# WORK TASK
Repeat the lines below exactly as written, please, from the line with "14. Weighing: counts, banks" to the line with "Current Instruction I-22206", both lines included, and no others.

# GIVEN RECORDS
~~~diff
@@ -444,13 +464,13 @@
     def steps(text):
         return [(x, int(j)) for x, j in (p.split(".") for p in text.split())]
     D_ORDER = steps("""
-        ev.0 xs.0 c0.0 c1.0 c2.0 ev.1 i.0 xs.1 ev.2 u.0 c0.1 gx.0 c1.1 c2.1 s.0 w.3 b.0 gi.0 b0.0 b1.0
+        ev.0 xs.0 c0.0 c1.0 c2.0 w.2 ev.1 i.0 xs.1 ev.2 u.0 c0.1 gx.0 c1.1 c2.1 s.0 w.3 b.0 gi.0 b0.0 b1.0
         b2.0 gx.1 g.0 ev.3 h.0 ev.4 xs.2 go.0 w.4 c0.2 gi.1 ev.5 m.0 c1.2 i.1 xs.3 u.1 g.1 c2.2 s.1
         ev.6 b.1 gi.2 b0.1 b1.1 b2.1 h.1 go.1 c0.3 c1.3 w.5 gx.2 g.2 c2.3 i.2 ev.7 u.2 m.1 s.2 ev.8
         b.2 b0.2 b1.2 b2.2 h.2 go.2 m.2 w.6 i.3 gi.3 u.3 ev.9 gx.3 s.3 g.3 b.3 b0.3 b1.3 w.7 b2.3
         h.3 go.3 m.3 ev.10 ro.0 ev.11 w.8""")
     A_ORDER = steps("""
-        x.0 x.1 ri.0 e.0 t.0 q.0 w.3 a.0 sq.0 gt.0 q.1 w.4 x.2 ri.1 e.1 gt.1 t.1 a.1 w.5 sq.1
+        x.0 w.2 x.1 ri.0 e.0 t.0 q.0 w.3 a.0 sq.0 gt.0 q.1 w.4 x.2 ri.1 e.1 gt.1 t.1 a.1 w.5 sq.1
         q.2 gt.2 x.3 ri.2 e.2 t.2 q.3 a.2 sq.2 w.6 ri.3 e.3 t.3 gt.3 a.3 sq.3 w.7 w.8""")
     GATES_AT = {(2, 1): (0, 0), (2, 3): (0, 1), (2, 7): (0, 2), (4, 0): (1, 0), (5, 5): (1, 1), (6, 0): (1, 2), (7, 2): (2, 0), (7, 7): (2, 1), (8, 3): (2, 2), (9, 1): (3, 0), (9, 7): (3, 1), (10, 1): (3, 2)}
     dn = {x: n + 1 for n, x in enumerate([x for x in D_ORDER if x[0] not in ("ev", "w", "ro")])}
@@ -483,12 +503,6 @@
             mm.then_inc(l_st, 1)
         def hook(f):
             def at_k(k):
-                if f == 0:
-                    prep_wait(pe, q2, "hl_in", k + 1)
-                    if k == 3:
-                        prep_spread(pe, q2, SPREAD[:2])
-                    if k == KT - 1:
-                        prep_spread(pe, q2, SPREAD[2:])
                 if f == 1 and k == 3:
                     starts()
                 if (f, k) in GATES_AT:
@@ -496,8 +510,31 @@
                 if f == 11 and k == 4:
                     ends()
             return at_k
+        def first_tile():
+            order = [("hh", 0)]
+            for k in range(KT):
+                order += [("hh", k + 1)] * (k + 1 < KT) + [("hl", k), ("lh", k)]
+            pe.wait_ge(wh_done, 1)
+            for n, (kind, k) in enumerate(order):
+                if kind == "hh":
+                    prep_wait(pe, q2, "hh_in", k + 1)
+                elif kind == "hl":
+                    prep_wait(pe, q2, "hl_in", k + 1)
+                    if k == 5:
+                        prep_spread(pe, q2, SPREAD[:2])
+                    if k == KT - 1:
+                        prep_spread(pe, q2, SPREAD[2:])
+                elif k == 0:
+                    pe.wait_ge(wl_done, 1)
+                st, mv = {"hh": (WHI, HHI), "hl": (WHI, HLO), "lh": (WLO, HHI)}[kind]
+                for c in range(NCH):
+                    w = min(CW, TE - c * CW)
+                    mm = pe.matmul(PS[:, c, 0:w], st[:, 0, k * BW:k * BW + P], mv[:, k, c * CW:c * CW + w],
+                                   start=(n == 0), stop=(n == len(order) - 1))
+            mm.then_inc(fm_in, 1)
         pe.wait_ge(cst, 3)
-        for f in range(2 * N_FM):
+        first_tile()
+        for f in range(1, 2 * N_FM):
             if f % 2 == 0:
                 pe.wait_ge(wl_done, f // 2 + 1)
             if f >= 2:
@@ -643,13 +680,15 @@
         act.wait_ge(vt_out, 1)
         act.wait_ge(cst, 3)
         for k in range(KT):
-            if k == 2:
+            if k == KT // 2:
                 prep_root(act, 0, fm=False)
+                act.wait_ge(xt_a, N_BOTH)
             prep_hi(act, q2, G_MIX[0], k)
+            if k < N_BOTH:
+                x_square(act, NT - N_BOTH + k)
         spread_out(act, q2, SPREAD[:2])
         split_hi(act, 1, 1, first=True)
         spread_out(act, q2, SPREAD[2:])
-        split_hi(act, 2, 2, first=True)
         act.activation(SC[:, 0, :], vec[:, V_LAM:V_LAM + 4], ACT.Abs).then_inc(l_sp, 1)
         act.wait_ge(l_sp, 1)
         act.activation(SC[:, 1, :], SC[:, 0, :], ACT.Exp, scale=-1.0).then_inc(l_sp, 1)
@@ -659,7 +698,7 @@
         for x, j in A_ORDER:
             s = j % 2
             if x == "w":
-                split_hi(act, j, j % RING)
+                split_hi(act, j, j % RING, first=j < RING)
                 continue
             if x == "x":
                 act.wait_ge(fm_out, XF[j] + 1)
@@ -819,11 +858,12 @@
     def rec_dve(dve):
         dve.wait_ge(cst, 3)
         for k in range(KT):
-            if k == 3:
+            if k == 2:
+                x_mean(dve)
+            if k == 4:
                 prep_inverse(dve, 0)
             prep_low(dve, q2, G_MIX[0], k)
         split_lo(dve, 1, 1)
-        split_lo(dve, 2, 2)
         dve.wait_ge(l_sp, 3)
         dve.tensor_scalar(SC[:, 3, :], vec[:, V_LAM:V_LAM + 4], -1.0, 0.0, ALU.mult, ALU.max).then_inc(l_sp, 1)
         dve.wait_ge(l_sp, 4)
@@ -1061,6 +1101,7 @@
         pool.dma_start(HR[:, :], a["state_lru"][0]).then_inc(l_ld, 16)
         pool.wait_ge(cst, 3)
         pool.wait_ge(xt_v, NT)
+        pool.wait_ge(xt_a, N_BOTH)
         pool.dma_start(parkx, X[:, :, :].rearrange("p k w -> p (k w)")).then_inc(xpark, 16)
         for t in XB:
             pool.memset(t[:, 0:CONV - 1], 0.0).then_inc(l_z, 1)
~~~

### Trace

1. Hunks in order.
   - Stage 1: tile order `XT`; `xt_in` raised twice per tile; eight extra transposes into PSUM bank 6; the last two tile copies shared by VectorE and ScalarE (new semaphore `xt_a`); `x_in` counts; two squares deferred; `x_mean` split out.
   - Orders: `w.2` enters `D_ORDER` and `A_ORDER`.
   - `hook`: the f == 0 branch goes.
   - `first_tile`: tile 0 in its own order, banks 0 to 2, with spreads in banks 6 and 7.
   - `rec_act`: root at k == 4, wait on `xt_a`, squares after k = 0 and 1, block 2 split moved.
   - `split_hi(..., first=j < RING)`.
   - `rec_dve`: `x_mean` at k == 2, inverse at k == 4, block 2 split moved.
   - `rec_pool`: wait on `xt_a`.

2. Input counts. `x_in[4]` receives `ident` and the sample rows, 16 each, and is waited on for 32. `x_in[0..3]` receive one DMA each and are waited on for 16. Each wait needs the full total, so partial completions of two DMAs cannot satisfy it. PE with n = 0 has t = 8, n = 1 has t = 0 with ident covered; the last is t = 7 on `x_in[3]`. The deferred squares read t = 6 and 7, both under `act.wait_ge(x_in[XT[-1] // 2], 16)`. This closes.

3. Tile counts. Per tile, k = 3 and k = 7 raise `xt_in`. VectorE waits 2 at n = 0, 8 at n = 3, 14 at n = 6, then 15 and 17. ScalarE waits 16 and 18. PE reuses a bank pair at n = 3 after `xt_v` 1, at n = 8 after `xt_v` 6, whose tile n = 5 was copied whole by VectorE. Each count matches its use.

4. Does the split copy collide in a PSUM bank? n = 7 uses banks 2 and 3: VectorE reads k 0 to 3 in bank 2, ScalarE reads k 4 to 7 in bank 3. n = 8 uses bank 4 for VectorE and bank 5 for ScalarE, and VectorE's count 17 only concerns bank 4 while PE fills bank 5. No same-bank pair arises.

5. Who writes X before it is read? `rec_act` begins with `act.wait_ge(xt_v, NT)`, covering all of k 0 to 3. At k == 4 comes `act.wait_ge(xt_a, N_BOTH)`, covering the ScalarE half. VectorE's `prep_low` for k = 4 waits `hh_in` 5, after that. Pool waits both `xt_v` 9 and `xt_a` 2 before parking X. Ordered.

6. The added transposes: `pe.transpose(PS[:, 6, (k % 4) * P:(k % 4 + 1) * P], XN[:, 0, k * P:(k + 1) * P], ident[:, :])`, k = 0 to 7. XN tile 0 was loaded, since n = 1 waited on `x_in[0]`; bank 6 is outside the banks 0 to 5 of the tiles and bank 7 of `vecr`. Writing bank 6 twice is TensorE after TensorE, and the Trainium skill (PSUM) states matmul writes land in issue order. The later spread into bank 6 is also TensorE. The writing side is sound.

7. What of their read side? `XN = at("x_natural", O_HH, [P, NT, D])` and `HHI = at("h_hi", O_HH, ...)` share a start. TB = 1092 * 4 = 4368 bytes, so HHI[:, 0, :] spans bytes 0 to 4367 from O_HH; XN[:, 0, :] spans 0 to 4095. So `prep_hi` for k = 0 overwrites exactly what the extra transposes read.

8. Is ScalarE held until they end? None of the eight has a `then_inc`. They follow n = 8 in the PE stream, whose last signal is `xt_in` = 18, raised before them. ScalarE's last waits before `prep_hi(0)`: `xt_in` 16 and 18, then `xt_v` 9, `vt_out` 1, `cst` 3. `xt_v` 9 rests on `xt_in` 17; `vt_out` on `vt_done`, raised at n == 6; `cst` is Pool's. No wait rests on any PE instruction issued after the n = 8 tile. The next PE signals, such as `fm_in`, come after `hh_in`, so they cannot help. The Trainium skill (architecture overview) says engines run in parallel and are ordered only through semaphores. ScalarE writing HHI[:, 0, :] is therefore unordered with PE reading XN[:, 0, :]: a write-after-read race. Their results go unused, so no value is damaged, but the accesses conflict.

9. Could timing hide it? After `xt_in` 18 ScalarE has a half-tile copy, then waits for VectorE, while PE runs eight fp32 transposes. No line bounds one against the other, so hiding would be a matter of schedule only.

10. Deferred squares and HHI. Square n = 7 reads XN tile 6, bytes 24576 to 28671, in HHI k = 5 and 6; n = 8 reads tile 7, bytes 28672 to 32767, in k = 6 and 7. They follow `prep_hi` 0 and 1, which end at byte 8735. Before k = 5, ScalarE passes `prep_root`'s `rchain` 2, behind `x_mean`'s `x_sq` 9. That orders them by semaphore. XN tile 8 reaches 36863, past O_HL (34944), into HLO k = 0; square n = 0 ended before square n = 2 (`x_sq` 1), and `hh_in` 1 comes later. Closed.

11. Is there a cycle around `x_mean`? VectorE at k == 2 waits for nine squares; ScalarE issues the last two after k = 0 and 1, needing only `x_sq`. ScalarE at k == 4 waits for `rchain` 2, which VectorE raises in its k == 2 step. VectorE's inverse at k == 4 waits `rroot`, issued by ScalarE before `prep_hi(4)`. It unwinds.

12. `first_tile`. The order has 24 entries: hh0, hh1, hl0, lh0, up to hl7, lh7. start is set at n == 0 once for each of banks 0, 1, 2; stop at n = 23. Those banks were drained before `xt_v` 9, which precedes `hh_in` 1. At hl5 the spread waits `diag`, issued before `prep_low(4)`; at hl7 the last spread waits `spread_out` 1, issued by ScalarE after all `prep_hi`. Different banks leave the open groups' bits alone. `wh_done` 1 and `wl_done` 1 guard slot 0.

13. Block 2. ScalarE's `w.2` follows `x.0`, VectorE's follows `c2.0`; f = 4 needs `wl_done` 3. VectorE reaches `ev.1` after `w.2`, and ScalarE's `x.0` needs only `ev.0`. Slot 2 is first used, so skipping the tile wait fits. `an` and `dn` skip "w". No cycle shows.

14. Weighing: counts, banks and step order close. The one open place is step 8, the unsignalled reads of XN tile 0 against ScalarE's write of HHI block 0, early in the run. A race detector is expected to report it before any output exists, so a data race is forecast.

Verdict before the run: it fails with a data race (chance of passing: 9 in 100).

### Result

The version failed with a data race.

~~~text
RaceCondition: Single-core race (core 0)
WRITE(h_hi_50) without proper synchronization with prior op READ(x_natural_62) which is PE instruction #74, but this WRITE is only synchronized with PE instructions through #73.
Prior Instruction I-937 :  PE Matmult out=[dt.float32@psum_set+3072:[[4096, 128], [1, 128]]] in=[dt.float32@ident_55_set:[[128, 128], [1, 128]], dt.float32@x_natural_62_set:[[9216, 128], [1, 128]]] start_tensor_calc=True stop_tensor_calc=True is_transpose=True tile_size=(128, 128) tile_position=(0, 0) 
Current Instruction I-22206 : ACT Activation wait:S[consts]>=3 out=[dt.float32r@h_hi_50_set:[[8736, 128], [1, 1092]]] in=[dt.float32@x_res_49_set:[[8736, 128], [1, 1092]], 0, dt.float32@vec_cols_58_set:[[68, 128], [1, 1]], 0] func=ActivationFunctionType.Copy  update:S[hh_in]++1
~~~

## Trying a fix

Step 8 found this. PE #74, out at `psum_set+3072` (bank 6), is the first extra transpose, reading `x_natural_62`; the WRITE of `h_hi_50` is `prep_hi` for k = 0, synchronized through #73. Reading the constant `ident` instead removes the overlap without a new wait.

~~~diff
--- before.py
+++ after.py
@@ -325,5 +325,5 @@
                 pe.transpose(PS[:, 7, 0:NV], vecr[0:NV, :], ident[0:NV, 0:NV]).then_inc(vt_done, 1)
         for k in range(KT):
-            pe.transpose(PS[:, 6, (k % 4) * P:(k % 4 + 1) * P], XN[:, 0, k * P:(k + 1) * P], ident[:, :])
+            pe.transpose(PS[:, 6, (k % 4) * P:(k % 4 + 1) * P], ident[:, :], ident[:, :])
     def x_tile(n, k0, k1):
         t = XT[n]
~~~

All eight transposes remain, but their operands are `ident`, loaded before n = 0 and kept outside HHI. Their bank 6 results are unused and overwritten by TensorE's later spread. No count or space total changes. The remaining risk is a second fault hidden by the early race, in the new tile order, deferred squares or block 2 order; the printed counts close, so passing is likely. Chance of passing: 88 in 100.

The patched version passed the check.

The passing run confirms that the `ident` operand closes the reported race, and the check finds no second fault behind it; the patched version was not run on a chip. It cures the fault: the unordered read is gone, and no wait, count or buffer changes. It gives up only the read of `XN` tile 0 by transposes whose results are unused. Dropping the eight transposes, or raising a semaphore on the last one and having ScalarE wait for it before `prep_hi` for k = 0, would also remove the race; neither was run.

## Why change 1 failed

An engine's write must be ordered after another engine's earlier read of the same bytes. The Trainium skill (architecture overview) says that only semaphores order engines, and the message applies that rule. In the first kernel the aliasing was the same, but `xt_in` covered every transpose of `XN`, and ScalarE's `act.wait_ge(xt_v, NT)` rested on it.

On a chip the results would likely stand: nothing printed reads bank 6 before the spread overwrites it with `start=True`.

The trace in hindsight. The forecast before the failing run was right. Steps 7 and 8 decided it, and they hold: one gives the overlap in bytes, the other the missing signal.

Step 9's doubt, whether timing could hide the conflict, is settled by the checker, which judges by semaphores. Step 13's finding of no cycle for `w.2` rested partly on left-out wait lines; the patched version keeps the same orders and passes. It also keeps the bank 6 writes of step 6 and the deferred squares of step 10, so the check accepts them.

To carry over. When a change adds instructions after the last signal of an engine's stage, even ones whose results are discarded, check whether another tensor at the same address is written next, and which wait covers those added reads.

# ANSWER BOX
14. Weighing: counts, banks and step order close. The one open place is step 8, the unsignalled reads of XN tile 0 against ScalarE's write of HHI block 0, early in the run. A race detector is expected to report it before any output exists, so a data race is forecast.

Verdict before the run: it fails with a data race (chance of passing: 9 in 100).

### Result

The version failed with a data race.

~~~text
RaceCondition: Single-core race (core 0)
WRITE(h_hi_50) without proper synchronization with prior op READ(x_natural_62) which is PE instruction #74, but this WRITE is only synchronized with PE instructions through #73.
Prior Instruction I-937 :  PE Matmult out=[dt.float32@psum_set+3072:[[4096, 128], [1, 128]]] in=[dt.float32@ident_55_set:[[128, 128], [1, 128]], dt.float32@x_natural_62_set:[[9216, 128], [1, 128]]] start_tensor_calc=True stop_tensor_calc=True is_transpose=True tile_size=(128, 128) tile_position=(0, 0) 
Current Instruction I-22206 : ACT Activation wait:S[consts]>=3 out=[dt.float32r@h_hi_50_set:[[8736, 128], [1, 1092]]] in=[dt.float32@x_res_49_set:[[8736, 128], [1, 1092]], 0, dt.float32@vec_cols_58_set:[[68, 128], [1, 1]], 0] func=ActivationFunctionType.Copy  update:S[hh_in]++1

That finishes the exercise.